• _About this exercise_
Which lines of the data below contain "pipeline"? Please show them all.

Content starts

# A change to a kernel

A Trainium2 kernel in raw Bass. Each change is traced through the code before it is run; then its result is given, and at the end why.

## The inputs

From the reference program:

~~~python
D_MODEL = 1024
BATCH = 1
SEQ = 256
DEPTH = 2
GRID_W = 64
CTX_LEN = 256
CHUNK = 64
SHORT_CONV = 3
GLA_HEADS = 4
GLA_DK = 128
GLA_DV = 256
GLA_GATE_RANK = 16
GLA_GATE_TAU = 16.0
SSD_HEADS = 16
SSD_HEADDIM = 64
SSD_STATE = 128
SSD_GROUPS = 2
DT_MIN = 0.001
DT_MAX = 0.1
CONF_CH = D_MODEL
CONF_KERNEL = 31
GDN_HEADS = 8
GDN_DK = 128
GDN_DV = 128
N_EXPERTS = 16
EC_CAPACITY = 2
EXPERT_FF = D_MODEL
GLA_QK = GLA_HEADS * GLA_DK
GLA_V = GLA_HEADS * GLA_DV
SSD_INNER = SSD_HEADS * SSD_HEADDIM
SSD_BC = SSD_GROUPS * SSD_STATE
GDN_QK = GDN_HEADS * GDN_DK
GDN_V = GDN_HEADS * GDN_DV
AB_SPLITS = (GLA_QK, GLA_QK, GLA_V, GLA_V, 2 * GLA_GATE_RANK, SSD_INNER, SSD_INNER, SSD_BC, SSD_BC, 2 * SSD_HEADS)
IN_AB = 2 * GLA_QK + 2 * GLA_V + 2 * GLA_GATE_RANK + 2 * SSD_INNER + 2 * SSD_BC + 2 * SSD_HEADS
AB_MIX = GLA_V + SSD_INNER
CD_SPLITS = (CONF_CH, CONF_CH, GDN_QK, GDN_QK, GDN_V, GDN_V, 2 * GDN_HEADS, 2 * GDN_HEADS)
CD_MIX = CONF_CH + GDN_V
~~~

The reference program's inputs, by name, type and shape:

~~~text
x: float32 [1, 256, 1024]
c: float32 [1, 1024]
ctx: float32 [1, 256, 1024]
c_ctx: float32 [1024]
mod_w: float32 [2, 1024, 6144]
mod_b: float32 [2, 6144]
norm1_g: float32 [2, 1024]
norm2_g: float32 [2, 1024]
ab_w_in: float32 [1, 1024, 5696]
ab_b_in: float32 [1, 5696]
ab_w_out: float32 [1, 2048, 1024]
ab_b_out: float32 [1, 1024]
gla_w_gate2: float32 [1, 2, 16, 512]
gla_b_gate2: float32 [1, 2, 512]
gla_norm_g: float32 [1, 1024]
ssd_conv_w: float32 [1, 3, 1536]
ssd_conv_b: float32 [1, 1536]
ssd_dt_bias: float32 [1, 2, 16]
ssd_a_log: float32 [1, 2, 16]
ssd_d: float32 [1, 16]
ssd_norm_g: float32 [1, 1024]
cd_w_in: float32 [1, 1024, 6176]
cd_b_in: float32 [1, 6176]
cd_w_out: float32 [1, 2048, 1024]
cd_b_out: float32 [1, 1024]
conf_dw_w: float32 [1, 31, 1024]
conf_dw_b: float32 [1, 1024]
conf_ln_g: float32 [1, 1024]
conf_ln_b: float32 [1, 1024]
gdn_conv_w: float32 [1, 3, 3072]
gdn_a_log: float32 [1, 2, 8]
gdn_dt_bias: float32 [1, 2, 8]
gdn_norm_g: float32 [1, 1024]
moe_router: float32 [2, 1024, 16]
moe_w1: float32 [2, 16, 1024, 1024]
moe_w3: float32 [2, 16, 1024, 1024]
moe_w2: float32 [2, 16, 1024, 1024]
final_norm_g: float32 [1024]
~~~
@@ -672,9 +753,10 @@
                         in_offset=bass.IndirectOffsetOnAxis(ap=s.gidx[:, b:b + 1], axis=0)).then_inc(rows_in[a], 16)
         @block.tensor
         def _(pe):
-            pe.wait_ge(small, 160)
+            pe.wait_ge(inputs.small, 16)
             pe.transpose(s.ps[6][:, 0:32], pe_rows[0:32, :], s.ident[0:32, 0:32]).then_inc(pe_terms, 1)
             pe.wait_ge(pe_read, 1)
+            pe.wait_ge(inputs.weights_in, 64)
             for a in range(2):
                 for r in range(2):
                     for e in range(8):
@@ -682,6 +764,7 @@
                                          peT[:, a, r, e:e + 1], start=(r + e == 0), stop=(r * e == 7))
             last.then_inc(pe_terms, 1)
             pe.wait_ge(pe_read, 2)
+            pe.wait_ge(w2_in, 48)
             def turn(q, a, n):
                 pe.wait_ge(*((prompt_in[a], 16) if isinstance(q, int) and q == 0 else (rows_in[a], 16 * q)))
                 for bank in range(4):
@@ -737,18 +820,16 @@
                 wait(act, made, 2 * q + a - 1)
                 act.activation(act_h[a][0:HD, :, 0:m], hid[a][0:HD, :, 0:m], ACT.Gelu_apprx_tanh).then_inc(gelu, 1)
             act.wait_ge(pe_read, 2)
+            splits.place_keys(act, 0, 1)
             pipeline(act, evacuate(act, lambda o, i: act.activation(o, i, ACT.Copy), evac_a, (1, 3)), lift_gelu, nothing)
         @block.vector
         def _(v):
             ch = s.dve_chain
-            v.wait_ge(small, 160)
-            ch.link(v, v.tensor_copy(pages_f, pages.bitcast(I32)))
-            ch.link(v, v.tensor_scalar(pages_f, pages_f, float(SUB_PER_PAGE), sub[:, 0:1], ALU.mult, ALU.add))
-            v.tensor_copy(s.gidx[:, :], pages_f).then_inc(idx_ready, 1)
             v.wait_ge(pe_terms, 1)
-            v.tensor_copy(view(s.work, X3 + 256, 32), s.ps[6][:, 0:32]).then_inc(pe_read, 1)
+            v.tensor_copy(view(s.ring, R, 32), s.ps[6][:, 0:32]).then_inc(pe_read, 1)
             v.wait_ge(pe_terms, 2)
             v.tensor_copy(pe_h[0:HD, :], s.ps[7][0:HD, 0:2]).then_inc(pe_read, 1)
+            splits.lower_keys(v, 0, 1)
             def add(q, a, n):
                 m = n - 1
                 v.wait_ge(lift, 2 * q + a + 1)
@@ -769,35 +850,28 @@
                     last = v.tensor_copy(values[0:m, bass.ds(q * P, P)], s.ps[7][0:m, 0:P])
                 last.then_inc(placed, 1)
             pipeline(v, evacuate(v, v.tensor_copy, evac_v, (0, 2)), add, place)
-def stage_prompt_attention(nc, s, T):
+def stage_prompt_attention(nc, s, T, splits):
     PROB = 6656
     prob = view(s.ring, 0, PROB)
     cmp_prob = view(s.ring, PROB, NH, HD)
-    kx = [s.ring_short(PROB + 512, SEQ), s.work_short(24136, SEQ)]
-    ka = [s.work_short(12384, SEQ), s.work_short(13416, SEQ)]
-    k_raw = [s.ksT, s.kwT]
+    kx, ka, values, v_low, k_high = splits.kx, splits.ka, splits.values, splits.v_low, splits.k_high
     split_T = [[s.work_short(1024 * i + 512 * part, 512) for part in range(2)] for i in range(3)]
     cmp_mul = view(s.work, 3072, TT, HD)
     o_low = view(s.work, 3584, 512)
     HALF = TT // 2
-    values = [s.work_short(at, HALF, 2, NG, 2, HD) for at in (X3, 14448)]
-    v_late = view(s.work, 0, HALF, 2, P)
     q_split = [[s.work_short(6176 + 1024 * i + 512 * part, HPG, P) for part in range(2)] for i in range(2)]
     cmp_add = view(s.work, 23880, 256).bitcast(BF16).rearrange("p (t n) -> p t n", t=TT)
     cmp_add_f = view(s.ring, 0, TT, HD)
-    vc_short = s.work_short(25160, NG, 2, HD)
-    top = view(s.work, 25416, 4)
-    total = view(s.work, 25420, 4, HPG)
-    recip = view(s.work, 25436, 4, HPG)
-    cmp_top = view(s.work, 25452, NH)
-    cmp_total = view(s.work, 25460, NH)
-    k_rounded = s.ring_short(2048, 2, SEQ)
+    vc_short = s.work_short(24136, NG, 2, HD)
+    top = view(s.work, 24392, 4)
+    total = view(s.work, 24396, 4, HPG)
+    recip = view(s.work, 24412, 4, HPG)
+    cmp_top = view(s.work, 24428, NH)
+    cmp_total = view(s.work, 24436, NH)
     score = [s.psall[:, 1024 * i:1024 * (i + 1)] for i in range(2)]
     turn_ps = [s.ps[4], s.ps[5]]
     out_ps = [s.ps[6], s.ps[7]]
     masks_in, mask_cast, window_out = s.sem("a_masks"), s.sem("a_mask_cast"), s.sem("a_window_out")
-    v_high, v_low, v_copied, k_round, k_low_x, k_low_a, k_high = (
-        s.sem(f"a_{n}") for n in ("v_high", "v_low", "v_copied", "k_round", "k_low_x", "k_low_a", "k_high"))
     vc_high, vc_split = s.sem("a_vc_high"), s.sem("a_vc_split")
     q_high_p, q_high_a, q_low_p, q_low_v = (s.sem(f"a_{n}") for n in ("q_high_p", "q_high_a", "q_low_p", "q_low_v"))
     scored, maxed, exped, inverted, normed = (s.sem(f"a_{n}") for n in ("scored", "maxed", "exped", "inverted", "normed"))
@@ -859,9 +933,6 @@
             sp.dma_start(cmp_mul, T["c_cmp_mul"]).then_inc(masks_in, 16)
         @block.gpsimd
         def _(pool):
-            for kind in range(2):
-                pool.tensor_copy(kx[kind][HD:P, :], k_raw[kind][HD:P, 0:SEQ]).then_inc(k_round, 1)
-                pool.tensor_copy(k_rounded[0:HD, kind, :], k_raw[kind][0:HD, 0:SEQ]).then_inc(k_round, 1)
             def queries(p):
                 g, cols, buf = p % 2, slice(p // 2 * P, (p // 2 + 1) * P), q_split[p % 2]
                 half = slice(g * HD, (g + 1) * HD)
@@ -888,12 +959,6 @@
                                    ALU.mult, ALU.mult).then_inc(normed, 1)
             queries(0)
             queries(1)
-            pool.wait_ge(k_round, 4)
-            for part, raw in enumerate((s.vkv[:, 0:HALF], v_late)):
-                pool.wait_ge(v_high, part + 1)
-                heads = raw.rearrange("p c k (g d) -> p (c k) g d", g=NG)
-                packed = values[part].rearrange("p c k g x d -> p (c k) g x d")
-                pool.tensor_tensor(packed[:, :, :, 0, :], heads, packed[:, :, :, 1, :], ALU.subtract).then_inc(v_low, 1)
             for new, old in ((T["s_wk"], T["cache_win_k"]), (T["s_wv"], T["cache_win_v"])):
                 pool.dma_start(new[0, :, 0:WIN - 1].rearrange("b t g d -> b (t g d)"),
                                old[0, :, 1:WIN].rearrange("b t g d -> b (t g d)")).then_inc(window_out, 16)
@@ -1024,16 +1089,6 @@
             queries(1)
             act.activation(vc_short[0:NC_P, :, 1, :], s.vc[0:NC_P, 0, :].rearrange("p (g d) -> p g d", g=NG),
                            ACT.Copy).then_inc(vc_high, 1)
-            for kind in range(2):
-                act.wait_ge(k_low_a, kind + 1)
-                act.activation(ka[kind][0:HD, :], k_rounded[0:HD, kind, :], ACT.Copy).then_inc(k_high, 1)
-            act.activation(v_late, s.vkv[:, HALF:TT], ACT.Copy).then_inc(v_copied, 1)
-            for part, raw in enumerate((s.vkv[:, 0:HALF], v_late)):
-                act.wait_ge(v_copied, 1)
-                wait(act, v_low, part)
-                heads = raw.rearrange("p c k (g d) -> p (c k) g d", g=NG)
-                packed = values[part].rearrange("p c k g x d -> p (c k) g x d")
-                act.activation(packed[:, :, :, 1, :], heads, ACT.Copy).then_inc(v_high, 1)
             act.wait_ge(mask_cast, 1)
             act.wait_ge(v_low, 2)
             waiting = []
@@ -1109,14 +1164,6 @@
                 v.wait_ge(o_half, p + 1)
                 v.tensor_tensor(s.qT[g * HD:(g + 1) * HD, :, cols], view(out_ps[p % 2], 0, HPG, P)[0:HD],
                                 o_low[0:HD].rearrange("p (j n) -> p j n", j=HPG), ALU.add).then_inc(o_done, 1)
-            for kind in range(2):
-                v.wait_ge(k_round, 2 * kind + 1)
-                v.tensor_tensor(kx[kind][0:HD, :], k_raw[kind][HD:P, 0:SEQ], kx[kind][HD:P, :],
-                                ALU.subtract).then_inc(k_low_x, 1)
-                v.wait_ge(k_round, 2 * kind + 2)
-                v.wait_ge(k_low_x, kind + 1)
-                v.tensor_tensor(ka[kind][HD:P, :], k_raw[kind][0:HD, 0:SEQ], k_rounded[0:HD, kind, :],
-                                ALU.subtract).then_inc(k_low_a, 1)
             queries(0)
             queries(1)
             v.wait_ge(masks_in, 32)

Content ends

• _Answer to the exercise_
             pipeline(act, evacuate(act, lambda o, i: act.activation(o, i, ACT.Copy), evac_a, (1, 3)), lift_gelu, nothing)
             pipeline(v, evacuate(v, v.tensor_copy, evac_v, (0, 2)), add, place)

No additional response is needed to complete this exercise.